Stored items from a collection
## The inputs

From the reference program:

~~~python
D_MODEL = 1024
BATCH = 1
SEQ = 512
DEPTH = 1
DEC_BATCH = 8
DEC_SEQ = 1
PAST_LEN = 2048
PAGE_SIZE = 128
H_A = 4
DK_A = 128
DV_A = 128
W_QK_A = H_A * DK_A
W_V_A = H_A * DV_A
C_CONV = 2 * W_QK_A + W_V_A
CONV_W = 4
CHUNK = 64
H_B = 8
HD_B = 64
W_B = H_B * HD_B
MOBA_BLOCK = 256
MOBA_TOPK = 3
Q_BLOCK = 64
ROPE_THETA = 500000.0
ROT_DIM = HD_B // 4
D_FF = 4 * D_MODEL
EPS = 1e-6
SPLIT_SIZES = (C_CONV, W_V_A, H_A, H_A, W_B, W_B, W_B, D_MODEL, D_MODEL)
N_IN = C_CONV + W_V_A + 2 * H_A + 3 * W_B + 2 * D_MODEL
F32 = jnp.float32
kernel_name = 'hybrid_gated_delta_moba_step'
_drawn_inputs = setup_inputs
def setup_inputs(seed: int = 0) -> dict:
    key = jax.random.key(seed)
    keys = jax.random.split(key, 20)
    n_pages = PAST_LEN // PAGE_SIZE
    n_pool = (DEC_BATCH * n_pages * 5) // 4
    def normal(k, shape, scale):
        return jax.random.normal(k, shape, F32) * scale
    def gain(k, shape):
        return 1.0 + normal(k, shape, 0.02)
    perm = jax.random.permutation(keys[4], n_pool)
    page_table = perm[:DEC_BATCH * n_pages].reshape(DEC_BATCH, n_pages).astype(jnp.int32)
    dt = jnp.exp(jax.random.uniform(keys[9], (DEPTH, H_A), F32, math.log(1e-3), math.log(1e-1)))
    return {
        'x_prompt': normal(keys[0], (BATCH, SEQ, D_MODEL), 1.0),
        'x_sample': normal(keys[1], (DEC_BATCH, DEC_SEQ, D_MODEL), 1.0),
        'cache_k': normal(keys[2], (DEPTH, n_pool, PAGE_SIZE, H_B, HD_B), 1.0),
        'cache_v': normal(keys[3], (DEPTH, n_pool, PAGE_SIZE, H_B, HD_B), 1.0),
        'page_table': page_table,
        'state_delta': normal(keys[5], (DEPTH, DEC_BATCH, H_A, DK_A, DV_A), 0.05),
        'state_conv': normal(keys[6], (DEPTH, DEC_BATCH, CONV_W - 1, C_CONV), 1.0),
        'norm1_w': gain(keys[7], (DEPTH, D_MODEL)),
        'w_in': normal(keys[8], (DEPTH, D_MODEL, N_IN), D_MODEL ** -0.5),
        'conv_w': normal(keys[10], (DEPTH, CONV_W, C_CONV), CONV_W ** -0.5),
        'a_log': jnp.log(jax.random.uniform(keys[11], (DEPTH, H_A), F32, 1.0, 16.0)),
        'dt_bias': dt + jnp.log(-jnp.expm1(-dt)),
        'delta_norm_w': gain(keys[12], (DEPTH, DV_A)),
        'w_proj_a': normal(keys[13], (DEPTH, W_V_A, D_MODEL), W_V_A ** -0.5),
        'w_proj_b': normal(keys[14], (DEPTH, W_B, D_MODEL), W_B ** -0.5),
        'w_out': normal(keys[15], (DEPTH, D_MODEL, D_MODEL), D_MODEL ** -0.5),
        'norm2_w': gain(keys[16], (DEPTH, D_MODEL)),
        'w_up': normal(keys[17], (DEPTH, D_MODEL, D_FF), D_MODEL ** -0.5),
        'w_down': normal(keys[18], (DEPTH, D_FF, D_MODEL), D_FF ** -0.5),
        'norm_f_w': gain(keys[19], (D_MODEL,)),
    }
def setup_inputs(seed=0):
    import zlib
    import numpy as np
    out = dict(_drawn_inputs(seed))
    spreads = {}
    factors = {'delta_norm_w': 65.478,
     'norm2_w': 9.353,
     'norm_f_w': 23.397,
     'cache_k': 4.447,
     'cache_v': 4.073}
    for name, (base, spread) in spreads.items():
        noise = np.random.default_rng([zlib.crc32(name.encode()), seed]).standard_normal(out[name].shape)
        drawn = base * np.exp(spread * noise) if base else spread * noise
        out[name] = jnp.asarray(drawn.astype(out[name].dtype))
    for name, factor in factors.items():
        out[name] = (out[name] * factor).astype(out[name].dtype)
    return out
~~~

● Task prompt
This exercise asks for an exact repeat of the lines from the one holding "out[name] = (out[name]" through the end of the data above.

● The answer
        out[name] = (out[name] * factor).astype(out[name].dtype)
    return out
~~~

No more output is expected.